(Collection entries)
━━━━━━━━━━━━━━━━━━━━━━━━━━━━━━
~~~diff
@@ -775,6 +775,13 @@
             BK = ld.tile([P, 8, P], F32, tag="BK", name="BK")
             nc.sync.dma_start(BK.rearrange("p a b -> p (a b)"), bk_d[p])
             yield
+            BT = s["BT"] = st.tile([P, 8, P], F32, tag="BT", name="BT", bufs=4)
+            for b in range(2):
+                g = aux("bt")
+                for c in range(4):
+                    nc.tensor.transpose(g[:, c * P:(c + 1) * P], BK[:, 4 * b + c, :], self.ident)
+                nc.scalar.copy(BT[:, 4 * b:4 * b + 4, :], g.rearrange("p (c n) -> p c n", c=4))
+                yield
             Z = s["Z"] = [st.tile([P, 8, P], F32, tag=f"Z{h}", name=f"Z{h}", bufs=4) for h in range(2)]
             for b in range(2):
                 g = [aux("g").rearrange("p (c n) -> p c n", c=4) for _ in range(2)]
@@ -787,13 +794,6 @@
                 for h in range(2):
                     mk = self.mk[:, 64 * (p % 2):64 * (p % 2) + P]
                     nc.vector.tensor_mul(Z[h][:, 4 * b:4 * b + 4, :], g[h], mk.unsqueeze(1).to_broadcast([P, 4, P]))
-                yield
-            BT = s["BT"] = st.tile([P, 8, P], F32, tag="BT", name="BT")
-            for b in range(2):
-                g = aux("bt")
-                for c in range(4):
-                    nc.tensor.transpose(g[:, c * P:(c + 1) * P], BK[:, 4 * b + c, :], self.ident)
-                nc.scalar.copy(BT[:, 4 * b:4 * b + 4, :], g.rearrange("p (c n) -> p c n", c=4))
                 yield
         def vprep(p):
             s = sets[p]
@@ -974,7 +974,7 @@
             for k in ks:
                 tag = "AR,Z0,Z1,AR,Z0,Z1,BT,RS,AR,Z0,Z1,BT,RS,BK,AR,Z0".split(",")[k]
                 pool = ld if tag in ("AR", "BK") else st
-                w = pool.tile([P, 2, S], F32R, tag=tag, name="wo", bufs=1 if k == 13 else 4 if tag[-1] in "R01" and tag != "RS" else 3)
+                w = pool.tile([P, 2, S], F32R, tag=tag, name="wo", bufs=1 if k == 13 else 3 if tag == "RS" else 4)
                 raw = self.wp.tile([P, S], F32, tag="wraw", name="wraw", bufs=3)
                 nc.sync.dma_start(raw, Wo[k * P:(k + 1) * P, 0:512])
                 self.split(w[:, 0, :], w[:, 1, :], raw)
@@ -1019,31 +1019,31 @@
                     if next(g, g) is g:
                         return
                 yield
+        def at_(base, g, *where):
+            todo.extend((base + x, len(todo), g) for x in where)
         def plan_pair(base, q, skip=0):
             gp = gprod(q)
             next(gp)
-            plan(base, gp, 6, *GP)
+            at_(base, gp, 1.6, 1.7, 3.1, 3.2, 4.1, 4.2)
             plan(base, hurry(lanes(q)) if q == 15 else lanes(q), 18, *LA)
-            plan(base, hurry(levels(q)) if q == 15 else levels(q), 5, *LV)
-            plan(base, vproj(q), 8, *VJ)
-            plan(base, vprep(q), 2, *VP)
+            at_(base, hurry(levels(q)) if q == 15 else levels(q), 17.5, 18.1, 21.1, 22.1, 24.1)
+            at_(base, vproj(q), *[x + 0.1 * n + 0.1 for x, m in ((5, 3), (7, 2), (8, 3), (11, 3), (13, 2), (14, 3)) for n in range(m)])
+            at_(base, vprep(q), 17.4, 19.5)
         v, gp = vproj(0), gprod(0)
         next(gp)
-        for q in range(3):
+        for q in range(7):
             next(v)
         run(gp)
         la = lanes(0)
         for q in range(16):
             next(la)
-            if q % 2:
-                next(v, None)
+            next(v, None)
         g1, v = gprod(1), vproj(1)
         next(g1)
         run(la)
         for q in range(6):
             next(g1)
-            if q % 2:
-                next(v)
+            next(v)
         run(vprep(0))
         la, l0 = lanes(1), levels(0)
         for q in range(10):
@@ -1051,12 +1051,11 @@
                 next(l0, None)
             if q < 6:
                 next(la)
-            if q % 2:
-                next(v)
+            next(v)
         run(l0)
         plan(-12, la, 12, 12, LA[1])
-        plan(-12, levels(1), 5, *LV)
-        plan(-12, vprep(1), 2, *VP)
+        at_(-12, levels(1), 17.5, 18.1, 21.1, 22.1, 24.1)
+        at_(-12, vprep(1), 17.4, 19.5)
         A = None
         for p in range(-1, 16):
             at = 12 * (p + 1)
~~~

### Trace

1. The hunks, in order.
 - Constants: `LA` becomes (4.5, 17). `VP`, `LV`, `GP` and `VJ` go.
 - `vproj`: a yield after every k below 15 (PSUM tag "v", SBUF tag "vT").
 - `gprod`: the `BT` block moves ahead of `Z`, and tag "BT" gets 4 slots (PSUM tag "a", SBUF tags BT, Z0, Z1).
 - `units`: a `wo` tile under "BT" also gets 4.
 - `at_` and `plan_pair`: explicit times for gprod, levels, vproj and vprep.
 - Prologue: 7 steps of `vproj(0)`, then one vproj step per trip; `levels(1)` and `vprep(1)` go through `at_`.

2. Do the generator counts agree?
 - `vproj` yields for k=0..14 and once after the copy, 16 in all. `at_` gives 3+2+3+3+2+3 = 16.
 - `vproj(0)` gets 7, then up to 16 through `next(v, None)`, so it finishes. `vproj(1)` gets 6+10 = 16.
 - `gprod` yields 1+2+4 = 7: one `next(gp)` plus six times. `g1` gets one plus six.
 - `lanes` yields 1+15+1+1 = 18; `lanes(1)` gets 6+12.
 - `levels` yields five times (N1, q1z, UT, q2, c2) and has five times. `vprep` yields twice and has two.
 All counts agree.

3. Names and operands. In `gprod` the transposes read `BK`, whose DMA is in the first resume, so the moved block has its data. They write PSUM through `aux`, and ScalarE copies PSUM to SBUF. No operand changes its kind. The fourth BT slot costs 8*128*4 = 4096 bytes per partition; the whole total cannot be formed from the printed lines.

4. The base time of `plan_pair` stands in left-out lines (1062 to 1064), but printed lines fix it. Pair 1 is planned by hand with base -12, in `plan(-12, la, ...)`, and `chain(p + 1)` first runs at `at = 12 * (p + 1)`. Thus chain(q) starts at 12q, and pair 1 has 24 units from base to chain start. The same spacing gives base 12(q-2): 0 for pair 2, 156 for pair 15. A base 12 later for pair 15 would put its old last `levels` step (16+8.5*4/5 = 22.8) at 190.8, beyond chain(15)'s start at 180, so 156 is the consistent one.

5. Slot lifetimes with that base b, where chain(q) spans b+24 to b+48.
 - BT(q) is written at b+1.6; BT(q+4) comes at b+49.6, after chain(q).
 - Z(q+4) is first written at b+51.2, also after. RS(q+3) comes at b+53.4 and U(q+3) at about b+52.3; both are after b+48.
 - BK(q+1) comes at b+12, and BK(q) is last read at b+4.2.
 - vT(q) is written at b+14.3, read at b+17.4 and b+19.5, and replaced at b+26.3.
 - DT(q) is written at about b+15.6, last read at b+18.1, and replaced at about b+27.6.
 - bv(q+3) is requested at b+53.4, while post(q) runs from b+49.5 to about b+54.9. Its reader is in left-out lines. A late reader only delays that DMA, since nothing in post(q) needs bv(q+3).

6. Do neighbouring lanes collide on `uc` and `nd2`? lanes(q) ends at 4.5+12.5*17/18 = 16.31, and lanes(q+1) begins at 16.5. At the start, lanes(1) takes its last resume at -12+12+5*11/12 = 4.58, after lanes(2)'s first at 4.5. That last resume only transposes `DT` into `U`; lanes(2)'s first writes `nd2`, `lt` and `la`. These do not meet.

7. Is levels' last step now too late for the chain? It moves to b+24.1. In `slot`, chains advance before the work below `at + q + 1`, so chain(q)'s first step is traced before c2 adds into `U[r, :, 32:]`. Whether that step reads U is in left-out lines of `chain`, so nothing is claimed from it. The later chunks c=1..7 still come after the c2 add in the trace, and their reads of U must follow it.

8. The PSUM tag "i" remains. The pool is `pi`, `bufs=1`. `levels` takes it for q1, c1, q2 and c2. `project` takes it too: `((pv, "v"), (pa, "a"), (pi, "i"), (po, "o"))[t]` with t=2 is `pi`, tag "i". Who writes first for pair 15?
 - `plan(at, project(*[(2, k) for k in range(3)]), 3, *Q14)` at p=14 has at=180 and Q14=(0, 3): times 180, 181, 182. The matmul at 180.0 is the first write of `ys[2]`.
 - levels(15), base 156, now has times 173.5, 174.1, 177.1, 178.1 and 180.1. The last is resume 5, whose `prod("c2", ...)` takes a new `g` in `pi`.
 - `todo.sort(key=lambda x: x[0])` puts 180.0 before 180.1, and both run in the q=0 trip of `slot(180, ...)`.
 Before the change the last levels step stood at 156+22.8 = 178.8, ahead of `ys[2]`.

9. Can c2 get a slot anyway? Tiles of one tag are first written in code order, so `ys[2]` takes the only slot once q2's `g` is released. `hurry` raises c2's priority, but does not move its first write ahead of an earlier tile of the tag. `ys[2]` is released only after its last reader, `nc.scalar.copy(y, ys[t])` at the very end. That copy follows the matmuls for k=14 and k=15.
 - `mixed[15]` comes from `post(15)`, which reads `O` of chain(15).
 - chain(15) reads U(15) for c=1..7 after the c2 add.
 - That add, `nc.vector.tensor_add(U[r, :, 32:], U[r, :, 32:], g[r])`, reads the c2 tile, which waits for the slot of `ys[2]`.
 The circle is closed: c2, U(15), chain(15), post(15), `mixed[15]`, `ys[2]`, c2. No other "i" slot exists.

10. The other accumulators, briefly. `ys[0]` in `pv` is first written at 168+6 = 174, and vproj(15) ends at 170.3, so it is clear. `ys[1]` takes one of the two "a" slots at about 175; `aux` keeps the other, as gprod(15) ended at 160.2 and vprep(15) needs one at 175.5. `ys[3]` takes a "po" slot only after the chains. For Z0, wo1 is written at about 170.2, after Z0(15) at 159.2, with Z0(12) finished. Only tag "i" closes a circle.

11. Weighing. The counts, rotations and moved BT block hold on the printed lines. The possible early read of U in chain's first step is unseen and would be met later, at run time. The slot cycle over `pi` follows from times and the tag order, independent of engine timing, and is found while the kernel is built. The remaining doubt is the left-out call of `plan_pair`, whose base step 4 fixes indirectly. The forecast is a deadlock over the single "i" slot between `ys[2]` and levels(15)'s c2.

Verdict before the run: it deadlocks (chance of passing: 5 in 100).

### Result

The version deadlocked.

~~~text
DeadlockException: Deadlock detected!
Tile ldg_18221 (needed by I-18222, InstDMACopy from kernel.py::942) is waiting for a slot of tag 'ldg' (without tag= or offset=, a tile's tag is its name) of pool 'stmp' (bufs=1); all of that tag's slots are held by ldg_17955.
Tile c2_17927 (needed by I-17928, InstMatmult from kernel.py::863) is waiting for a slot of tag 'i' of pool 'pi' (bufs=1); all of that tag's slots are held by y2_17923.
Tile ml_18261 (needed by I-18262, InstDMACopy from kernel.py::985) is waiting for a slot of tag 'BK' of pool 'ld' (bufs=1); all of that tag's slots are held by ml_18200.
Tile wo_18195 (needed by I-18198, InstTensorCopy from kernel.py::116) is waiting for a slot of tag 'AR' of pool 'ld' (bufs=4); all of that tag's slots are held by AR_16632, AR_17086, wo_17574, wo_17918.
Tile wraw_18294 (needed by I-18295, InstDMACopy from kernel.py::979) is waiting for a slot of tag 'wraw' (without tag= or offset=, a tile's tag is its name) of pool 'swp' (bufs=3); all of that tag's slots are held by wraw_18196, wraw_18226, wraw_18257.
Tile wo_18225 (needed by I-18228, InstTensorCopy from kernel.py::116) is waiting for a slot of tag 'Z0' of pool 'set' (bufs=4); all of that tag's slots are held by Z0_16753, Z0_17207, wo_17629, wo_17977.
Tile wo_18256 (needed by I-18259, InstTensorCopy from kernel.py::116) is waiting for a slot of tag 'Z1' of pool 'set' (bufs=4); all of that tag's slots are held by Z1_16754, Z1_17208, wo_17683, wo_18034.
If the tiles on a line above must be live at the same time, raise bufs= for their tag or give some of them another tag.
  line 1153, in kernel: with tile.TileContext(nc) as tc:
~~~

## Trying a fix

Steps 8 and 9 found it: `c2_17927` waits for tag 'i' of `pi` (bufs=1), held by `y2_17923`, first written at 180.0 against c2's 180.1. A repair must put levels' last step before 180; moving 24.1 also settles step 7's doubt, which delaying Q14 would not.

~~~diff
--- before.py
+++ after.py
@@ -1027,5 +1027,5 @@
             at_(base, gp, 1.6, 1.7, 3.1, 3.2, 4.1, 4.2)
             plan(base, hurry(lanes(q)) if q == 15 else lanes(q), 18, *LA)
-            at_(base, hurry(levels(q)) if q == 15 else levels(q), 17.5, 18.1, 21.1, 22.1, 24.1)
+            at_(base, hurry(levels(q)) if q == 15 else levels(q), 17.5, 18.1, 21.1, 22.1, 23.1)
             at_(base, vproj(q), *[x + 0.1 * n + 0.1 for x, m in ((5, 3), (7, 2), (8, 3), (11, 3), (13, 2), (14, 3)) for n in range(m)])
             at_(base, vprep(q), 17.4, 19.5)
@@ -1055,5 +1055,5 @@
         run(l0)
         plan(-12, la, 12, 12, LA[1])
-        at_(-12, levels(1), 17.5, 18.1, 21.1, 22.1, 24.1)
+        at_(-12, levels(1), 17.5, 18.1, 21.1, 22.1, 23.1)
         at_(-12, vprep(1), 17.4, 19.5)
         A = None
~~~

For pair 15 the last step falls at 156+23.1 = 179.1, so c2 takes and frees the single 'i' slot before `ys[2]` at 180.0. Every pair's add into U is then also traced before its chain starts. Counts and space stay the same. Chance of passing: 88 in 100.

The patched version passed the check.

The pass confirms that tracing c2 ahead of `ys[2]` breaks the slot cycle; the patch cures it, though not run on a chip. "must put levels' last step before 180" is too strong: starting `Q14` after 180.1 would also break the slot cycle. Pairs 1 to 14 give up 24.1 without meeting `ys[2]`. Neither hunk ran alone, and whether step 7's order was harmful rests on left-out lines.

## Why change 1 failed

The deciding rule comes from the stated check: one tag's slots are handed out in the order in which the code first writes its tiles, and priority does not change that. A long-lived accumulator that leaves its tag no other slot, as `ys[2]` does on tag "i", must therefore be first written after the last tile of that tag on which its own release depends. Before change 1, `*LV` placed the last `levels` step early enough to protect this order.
━━━━━━━━━━━━━━━━━━━━━━━━━━━━━━
Exercise brief |
In the data above, which lines lie between the line with "- Prologue: 7" and the line with "3. Names and", inclusive? Print those lines exactly and nothing else.

Solution to this exercise |
 - Prologue: 7 steps of `vproj(0)`, then one vproj step per trip; `levels(1)` and `vprep(1)` go through `at_`.

2. Do the generator counts agree?
 - `vproj` yields for k=0..14 and once after the copy, 16 in all. `at_` gives 3+2+3+3+2+3 = 16.
 - `vproj(0)` gets 7, then up to 16 through `next(v, None)`, so it finishes. `vproj(1)` gets 6+10 = 16.
 - `gprod` yields 1+2+4 = 7: one `next(gp)` plus six times. `g1` gets one plus six.
 - `lanes` yields 1+15+1+1 = 18; `lanes(1)` gets 6+12.
 - `levels` yields five times (N1, q1z, UT, q2, c2) and has five times. `vprep` yields twice and has two.
 All counts agree.

3. Names and operands. In `gprod` the transposes read `BK`, whose DMA is in the first resume, so the moved block has its data. They write PSUM through `aux`, and ScalarE copies PSUM to SBUF. No operand changes its kind. The fourth BT slot costs 8*128*4 = 4096 bytes per partition; the whole total cannot be formed from the printed lines.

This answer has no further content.